Search the entries below for the string "written" and copy the lines that hold it.

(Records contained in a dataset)

=-=-=

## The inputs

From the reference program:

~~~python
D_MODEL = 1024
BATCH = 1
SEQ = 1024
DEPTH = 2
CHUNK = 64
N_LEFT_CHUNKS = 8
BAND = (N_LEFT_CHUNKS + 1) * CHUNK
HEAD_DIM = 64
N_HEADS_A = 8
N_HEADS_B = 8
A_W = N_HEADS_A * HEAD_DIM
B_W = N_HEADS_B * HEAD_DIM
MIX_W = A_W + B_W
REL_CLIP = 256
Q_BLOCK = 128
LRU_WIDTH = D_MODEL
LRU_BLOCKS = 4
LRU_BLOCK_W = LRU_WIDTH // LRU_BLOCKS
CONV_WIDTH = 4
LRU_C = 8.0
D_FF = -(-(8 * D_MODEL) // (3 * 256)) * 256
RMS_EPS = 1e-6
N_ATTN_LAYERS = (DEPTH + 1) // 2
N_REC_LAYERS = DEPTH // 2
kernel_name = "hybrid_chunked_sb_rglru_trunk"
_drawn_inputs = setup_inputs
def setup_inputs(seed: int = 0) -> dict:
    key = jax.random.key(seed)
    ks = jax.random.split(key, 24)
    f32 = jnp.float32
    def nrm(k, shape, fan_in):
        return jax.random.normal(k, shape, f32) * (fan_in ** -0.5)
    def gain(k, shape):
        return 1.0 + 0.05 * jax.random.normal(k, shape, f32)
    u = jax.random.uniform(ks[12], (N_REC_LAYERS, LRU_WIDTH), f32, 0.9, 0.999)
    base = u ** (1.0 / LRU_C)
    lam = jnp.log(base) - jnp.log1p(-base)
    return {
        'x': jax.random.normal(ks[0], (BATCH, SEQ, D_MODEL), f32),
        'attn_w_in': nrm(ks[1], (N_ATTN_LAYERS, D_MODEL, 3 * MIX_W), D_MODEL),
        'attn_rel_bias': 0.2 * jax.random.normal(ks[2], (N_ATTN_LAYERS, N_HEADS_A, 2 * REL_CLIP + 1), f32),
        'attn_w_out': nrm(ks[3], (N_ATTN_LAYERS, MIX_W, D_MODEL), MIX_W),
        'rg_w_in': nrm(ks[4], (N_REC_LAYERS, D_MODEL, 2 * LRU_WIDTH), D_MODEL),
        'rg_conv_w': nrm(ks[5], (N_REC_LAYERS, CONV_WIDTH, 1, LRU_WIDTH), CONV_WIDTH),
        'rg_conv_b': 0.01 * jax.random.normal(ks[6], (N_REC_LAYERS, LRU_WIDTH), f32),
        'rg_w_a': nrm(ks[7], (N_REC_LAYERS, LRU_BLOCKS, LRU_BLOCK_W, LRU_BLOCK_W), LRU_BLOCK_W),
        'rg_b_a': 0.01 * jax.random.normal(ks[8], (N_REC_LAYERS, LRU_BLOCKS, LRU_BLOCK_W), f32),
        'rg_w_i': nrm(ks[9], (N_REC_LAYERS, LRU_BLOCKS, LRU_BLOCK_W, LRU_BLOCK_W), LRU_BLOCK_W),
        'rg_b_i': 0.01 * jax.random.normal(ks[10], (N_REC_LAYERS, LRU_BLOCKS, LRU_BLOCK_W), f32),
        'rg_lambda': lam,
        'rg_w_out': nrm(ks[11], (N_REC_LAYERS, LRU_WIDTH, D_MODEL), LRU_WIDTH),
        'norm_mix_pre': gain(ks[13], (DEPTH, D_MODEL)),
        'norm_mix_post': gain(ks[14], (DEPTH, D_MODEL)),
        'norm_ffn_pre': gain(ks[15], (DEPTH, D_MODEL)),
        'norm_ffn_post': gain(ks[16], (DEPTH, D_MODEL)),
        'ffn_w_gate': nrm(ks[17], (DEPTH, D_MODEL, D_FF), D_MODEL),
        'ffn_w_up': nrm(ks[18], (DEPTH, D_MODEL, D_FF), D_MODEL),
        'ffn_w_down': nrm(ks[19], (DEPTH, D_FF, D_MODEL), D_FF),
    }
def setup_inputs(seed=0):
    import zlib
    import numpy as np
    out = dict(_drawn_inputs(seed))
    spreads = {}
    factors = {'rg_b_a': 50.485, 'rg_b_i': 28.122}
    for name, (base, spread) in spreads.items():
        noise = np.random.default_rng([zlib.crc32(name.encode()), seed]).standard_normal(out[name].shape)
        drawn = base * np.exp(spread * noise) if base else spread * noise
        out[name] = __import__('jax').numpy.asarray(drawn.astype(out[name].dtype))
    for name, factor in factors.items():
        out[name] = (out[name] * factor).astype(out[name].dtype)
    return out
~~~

=-=-=

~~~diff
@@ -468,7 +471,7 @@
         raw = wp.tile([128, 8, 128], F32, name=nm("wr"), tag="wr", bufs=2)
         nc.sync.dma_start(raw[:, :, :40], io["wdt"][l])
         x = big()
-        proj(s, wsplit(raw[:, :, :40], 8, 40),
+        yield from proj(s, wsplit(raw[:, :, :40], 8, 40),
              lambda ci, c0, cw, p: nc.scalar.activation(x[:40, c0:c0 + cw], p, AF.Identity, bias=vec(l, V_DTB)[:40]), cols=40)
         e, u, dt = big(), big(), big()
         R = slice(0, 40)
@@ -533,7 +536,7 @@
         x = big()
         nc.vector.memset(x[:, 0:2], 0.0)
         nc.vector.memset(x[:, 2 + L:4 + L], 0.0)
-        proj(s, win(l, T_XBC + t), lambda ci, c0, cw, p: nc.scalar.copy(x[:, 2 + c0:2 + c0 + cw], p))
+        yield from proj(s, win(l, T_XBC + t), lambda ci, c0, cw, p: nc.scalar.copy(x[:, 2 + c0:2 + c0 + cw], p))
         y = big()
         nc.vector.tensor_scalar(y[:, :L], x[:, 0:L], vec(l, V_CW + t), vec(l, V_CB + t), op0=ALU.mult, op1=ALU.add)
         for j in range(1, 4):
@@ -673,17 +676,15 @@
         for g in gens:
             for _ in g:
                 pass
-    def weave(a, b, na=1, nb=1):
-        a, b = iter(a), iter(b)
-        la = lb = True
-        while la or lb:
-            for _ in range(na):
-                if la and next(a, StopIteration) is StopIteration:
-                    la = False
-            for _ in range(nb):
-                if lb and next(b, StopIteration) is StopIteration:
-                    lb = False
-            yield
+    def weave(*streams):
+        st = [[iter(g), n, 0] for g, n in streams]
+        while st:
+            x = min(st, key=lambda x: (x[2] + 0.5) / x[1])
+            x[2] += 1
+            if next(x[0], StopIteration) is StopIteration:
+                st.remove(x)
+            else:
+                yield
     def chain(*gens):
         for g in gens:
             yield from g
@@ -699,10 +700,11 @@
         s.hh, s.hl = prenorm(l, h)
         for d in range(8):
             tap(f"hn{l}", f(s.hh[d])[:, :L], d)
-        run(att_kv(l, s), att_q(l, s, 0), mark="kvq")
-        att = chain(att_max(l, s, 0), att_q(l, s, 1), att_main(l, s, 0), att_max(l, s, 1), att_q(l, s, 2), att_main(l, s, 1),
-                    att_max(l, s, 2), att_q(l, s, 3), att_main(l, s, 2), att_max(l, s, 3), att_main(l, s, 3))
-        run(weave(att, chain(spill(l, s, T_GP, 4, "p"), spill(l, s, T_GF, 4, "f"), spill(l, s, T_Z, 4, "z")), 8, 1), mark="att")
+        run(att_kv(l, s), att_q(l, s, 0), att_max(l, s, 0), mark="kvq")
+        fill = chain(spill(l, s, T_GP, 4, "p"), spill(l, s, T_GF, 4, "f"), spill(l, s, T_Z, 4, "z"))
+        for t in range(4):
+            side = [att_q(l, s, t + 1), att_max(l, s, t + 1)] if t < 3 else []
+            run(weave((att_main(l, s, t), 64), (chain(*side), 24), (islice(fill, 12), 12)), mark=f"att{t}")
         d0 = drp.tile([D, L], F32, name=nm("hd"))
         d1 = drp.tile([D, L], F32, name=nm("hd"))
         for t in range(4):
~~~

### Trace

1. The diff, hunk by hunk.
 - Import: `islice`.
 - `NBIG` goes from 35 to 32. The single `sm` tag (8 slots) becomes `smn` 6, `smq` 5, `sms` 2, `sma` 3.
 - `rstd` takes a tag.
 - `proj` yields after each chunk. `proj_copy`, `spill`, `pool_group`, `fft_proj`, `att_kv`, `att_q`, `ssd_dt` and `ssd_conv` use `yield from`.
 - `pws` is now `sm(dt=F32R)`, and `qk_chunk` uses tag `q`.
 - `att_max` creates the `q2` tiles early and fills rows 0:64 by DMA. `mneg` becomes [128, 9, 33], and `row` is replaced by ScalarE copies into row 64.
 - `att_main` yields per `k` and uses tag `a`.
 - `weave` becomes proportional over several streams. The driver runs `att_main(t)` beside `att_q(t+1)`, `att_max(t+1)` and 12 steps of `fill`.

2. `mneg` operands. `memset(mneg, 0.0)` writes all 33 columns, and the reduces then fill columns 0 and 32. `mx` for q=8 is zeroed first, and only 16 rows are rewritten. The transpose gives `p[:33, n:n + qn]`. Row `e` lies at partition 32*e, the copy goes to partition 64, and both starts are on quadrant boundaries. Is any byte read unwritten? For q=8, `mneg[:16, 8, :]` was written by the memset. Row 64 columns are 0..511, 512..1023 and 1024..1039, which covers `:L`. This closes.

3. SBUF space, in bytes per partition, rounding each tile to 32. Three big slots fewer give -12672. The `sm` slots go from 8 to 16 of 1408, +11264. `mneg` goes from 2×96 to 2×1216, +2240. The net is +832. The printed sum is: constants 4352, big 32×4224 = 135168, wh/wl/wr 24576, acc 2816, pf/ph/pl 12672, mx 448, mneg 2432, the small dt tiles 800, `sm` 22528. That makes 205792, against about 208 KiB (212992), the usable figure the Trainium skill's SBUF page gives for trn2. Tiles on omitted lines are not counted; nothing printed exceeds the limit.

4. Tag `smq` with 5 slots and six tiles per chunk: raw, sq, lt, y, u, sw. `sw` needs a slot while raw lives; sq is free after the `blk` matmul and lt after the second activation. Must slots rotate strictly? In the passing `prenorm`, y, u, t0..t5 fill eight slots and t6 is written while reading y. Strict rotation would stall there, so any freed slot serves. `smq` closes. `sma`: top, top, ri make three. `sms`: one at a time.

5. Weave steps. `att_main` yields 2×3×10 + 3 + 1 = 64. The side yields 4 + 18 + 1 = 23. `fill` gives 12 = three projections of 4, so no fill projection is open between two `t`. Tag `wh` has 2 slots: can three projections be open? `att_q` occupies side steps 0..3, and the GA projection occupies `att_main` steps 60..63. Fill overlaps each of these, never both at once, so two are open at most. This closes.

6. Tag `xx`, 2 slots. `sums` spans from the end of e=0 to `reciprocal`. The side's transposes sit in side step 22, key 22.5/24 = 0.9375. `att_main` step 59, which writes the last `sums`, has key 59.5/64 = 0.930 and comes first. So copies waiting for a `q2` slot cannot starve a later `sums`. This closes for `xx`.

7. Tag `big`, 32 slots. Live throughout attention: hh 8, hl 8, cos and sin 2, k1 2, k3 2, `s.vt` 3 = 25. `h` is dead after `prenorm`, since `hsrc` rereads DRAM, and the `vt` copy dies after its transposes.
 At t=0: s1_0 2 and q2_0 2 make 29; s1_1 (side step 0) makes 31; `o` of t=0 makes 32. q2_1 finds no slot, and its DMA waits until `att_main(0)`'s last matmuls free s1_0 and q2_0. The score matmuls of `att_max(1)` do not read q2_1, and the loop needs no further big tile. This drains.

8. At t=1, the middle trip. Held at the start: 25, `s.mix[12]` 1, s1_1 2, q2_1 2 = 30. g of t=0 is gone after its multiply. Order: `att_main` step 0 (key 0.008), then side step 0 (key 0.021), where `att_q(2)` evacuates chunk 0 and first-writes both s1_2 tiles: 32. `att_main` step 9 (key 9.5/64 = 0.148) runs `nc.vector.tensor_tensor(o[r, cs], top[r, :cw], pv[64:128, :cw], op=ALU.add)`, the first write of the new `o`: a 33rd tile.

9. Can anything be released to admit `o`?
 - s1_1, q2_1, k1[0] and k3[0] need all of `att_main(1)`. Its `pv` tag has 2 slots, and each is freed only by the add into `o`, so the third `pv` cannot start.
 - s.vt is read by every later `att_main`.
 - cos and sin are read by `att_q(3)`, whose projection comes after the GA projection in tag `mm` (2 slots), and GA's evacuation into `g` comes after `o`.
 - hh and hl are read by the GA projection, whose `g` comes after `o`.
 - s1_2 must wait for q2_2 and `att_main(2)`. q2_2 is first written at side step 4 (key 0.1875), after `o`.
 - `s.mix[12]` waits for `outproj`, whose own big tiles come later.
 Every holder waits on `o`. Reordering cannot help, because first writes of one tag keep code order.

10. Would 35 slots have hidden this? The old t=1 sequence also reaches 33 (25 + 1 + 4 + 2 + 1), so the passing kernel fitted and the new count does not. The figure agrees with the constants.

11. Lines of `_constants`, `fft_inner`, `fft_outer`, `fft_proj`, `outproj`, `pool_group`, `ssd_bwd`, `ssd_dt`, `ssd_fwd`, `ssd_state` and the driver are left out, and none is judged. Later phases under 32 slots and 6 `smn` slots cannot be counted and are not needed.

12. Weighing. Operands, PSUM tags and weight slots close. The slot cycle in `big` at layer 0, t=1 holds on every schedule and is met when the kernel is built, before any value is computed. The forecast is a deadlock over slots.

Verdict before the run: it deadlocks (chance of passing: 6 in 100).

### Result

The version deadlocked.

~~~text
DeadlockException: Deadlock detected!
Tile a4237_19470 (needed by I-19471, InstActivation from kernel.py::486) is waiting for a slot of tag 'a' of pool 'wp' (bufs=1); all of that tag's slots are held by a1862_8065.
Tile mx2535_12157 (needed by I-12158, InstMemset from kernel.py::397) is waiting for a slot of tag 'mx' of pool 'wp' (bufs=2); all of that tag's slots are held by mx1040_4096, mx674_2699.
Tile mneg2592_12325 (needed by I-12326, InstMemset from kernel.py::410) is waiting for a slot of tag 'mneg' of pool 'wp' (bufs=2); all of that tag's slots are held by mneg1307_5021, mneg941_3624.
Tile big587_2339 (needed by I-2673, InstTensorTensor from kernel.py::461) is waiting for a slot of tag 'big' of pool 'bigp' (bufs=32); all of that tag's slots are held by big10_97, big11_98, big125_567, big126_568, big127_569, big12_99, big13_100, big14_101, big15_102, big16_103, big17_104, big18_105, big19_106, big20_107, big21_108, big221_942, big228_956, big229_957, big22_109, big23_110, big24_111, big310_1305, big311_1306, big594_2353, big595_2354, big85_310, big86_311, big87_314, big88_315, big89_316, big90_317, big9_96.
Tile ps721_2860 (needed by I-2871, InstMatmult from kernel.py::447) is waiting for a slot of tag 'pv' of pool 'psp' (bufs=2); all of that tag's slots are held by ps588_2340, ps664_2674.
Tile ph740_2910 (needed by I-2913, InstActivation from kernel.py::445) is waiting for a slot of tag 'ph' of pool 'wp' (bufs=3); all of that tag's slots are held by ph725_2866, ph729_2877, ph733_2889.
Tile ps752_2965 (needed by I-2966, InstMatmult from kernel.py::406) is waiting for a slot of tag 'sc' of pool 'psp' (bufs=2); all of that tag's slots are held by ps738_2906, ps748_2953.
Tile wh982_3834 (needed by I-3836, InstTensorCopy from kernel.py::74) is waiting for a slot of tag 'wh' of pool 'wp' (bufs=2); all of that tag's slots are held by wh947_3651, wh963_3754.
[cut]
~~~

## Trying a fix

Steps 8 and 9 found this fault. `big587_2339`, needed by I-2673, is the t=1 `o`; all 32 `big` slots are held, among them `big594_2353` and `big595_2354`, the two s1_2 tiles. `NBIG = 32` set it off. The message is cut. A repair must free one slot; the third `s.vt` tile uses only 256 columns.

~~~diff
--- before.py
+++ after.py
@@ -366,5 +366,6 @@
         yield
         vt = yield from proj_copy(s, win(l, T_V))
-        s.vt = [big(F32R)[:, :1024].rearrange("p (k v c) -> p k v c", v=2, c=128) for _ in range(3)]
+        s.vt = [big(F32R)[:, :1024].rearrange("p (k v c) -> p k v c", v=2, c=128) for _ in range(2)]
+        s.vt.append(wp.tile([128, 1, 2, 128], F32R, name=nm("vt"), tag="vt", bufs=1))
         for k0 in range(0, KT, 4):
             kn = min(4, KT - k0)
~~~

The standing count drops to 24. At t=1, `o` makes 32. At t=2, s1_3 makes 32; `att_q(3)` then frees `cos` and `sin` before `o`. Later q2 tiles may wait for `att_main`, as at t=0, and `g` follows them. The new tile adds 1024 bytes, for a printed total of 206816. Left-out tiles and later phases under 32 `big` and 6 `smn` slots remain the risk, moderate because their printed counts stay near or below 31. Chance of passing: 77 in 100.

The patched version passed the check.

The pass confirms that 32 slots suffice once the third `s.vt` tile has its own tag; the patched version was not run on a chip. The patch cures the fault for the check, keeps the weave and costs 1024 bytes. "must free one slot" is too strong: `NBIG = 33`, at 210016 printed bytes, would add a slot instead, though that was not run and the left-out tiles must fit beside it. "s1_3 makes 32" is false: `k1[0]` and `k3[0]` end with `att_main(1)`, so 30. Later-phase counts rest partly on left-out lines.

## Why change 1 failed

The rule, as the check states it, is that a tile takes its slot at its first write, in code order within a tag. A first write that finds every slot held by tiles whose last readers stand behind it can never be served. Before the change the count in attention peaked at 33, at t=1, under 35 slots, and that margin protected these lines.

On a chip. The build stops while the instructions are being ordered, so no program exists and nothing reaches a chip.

=-=-=

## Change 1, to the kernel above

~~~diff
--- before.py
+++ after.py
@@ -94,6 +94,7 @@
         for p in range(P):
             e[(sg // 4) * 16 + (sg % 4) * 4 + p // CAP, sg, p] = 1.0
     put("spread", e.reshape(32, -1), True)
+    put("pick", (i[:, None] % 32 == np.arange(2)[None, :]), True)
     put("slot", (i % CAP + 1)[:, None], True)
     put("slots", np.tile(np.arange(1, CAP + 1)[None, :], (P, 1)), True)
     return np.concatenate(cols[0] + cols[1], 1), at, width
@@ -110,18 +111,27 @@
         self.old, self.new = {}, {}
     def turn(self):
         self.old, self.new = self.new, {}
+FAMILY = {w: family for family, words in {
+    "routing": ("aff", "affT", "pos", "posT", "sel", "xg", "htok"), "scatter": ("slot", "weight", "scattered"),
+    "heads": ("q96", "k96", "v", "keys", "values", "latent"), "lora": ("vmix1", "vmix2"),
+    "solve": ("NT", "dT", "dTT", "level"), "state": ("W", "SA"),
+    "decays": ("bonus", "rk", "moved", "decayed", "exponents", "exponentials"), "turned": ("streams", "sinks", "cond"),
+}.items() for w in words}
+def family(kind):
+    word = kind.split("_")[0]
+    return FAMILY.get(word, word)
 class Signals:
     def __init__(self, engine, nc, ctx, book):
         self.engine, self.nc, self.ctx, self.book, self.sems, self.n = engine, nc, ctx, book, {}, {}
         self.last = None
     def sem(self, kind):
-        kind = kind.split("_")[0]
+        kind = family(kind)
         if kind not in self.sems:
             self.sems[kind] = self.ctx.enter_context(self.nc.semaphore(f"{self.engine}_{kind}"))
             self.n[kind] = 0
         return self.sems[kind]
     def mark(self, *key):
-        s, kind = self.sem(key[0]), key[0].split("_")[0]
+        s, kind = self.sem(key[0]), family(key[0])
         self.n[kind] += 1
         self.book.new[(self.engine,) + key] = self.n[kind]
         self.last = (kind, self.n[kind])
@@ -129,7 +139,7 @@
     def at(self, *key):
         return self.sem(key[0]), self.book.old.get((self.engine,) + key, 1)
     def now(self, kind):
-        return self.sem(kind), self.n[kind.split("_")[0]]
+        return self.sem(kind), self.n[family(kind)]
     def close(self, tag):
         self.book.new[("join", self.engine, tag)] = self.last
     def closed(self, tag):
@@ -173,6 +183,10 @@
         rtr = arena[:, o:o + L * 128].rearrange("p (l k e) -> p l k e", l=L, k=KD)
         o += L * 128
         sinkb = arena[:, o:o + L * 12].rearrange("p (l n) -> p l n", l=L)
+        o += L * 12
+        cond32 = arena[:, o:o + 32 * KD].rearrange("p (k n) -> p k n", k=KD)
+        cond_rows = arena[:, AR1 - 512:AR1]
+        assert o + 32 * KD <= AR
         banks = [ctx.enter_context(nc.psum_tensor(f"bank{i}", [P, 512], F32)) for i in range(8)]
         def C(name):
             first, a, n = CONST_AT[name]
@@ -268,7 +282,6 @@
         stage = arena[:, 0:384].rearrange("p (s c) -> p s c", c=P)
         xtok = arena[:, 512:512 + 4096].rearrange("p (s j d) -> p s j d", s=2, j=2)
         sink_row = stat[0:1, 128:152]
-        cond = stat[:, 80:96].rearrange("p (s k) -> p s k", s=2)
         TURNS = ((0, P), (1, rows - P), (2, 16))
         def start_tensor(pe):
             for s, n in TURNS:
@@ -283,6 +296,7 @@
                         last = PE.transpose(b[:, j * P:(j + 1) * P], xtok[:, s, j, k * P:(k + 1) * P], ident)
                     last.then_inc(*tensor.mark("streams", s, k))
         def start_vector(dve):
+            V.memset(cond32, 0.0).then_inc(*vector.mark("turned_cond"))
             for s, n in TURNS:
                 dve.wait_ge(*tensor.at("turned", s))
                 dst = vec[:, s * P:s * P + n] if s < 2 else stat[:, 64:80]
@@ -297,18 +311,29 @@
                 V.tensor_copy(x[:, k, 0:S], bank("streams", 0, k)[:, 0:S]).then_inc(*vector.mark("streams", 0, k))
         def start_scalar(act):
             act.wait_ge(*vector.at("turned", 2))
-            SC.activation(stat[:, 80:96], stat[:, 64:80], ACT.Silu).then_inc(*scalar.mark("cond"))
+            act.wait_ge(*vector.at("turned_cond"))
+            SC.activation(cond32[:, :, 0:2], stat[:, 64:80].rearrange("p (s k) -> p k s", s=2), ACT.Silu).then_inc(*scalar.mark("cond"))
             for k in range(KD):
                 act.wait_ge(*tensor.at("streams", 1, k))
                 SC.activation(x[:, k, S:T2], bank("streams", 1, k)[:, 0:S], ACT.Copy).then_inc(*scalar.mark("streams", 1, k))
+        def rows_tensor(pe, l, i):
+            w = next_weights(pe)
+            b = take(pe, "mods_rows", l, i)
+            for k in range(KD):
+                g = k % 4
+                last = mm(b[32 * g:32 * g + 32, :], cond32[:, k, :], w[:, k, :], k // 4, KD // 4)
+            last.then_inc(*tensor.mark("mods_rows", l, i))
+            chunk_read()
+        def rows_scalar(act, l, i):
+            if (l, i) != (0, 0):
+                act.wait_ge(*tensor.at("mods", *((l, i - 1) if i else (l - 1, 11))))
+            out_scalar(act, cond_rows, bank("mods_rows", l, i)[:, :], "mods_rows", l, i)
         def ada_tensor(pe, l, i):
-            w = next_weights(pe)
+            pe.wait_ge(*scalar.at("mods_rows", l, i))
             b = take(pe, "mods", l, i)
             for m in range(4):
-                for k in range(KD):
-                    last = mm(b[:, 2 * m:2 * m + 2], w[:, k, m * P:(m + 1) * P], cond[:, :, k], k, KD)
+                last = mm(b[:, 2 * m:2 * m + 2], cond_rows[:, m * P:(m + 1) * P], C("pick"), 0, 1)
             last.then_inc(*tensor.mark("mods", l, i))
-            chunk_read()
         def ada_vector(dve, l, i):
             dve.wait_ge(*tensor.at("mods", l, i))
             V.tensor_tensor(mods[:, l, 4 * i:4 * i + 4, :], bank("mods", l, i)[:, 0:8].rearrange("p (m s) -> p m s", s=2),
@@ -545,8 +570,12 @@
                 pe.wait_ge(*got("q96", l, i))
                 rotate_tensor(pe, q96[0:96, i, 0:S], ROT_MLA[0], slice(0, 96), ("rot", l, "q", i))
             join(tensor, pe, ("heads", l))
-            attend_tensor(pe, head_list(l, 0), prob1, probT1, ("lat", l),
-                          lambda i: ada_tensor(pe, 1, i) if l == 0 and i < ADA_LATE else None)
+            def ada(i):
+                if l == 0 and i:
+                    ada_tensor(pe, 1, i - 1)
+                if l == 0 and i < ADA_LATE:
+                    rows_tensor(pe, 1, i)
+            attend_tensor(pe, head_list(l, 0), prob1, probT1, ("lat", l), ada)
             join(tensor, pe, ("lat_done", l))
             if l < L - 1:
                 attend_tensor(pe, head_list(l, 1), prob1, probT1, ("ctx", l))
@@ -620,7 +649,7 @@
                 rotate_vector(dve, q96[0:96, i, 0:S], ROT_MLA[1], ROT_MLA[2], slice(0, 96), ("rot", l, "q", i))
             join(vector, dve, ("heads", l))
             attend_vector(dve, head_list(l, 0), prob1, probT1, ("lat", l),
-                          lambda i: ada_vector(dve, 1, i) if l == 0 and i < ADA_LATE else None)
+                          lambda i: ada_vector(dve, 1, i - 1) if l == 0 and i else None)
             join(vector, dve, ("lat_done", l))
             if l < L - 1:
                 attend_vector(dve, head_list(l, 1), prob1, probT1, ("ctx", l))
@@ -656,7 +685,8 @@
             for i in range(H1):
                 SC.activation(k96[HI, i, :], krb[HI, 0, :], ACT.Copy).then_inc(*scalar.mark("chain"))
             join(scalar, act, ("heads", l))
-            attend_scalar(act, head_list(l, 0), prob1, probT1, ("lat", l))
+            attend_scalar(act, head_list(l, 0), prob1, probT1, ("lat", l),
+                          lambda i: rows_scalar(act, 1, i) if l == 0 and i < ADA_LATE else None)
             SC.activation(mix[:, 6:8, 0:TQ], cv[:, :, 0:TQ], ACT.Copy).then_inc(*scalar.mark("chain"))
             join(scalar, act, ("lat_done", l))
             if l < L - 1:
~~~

=-=-=

RESPONSE TO THIS TASK
2. `mneg` operands. `memset(mneg, 0.0)` writes all 33 columns, and the reduces then fill columns 0 and 32. `mx` for q=8 is zeroed first, and only 16 rows are rewritten. The transpose gives `p[:33, n:n + qn]`. Row `e` lies at partition 32*e, the copy goes to partition 64, and both starts are on quadrant boundaries. Is any byte read unwritten? For q=8, `mneg[:16, 8, :]` was written by the memset. Row 64 columns are 0..511, 512..1023 and 1024..1039, which covers `:L`. This closes.
4. Tag `smq` with 5 slots and six tiles per chunk: raw, sq, lt, y, u, sw. `sw` needs a slot while raw lives; sq is free after the `blk` matmul and lt after the second activation. Must slots rotate strictly? In the passing `prenorm`, y, u, t0..t5 fill eight slots and t6 is written while reading y. Strict rotation would stall there, so any freed slot serves. `smq` closes. `sma`: top, top, ri make three. `sms`: one at a time.
 - s1_2 must wait for q2_2 and `att_main(2)`. q2_2 is first written at side step 4 (key 0.1875), after `o`.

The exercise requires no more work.